(Dataset excerpts)

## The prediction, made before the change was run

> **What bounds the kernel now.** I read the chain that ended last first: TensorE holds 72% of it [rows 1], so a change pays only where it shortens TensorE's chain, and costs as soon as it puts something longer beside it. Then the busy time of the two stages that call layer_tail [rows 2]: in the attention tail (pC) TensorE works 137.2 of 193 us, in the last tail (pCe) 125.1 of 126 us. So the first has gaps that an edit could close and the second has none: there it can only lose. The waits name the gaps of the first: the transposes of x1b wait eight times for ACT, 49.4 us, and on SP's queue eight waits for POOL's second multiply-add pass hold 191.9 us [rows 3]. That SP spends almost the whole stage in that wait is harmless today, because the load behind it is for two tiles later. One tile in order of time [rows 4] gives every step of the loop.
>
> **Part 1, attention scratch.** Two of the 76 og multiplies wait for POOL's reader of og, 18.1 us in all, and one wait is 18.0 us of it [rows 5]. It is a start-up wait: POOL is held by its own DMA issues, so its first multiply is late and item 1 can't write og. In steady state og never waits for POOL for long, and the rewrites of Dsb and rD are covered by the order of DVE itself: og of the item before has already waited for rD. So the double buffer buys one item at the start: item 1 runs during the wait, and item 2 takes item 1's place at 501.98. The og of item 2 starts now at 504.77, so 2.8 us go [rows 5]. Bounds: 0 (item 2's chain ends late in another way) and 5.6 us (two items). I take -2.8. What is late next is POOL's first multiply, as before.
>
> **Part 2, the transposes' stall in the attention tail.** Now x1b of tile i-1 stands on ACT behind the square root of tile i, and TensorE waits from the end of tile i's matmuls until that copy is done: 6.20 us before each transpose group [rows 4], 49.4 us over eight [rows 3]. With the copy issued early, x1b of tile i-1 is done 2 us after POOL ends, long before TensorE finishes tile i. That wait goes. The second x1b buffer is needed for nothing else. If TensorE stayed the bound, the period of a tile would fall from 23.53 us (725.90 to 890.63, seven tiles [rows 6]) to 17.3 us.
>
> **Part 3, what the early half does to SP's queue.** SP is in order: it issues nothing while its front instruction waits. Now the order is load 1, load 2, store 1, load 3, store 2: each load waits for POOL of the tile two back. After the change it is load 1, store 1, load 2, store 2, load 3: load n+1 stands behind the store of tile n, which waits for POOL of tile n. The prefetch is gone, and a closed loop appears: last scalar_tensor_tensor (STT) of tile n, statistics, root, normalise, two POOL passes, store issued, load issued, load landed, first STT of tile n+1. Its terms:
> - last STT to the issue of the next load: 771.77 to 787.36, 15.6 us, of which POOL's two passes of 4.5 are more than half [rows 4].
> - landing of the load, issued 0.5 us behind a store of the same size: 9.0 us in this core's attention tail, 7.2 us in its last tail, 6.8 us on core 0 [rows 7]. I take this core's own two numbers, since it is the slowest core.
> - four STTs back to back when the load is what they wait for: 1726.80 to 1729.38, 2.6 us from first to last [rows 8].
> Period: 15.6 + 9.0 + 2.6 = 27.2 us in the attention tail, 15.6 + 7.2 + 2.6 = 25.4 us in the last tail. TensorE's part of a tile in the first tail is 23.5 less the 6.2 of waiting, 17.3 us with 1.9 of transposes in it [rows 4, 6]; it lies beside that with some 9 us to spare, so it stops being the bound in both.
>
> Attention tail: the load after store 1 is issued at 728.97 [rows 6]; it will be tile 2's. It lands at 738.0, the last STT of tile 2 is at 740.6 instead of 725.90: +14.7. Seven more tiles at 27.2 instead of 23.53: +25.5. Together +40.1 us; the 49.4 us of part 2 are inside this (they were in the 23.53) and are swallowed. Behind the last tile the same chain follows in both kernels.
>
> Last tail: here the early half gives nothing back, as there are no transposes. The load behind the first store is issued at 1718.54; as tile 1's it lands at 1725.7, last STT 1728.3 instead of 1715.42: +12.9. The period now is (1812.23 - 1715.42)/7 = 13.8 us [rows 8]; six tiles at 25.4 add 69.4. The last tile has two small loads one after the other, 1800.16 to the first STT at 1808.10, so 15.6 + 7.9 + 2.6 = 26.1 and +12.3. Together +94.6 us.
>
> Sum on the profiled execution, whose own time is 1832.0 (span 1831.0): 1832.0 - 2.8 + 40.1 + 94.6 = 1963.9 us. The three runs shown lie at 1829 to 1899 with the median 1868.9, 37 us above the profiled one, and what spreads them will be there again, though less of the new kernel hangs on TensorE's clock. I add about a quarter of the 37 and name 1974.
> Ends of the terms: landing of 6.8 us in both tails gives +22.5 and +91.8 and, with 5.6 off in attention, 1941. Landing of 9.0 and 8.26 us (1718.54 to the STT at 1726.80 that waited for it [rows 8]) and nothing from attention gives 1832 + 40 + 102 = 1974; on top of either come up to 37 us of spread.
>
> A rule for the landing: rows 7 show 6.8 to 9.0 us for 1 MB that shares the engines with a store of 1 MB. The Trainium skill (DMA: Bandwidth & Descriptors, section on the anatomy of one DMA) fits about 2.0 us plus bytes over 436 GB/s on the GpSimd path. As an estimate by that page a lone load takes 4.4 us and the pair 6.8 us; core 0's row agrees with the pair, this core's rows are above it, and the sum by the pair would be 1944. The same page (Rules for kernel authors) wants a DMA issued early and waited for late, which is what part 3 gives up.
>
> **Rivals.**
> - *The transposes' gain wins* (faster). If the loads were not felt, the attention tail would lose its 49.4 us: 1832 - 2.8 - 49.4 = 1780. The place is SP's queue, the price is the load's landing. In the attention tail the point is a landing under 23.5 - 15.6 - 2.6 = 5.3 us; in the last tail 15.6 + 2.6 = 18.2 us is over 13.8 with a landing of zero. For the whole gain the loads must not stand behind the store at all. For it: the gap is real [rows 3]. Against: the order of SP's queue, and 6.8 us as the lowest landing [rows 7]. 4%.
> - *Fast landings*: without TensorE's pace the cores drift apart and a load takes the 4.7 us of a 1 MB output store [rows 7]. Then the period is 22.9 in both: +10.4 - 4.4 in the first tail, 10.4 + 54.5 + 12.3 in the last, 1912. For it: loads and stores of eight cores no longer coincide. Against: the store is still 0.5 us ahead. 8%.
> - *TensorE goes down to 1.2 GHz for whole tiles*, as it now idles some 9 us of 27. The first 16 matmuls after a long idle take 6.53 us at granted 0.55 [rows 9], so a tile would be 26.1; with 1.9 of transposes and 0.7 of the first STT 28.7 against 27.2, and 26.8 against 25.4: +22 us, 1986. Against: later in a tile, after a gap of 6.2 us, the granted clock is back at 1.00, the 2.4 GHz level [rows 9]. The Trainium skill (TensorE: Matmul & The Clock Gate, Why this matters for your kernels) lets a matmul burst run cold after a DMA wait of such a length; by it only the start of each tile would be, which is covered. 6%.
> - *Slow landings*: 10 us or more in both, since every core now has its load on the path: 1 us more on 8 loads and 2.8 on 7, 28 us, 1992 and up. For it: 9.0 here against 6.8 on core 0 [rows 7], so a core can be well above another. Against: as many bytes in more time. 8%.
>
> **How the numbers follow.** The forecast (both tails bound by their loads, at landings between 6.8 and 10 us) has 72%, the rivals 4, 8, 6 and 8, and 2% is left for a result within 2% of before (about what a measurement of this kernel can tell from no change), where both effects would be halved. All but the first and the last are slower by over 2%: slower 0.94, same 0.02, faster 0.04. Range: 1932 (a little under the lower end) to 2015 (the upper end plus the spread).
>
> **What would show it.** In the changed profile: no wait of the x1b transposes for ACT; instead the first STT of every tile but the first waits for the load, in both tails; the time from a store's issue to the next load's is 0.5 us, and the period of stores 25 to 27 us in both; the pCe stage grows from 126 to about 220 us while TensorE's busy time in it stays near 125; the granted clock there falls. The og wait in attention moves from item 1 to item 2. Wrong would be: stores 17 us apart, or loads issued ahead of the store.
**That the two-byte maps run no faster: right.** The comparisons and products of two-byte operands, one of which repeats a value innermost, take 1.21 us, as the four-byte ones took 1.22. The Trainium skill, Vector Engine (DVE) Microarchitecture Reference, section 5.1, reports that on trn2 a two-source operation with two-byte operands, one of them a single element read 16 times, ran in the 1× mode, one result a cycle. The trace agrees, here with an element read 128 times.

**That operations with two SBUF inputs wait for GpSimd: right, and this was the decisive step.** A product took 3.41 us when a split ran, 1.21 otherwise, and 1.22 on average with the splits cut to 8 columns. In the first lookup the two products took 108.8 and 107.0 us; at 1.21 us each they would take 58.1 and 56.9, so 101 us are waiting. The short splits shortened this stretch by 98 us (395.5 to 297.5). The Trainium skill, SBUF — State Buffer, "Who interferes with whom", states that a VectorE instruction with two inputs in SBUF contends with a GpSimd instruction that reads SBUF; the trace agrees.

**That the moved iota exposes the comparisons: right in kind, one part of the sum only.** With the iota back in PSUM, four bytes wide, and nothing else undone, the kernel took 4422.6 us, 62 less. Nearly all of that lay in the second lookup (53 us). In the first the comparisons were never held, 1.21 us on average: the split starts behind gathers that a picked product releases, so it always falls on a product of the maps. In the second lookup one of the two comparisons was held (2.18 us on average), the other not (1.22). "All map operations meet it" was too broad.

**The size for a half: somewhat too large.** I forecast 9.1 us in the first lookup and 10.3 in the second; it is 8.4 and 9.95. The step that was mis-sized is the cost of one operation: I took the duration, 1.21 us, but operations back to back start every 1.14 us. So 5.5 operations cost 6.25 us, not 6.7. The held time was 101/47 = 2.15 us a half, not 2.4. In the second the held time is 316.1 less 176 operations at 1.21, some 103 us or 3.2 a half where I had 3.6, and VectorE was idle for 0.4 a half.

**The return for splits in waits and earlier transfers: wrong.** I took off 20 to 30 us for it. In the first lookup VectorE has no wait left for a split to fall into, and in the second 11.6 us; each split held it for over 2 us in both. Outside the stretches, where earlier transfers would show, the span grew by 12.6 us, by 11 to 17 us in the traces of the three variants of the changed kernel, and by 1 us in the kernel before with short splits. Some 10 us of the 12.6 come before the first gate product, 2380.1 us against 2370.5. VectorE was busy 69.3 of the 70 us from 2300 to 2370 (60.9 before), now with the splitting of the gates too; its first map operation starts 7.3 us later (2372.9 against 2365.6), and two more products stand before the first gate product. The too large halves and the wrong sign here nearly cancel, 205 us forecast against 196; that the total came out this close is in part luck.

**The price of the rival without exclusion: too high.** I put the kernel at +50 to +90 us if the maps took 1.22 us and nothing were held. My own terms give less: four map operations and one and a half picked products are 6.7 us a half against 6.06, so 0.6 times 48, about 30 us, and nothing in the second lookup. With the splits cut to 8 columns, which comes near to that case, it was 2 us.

REQUIRED ACTION: Copy out, word for word, the part of the entries above that begins at the line with "to 17.3 us." and ends at the line with "3, what the", including both.

REPLY:
> **Part 2, the transposes' stall in the attention tail.** Now x1b of tile i-1 stands on ACT behind the square root of tile i, and TensorE waits from the end of tile i's matmuls until that copy is done: 6.20 us before each transpose group [rows 4], 49.4 us over eight [rows 3]. With the copy issued early, x1b of tile i-1 is done 2 us after POOL ends, long before TensorE finishes tile i. That wait goes. The second x1b buffer is needed for nothing else. If TensorE stayed the bound, the period of a tile would fall from 23.53 us (725.90 to 890.63, seven tiles [rows 6]) to 17.3 us.
>
> **Part 3, what the early half does to SP's queue.** SP is in order: it issues nothing while its front instruction waits. Now the order is load 1, load 2, store 1, load 3, store 2: each load waits for POOL of the tile two back. After the change it is load 1, store 1, load 2, store 2, load 3: load n+1 stands behind the store of tile n, which waits for POOL of tile n. The prefetch is gone, and a closed loop appears: last scalar_tensor_tensor (STT) of tile n, statistics, root, normalise, two POOL passes, store issued, load issued, load landed, first STT of tile n+1. Its terms:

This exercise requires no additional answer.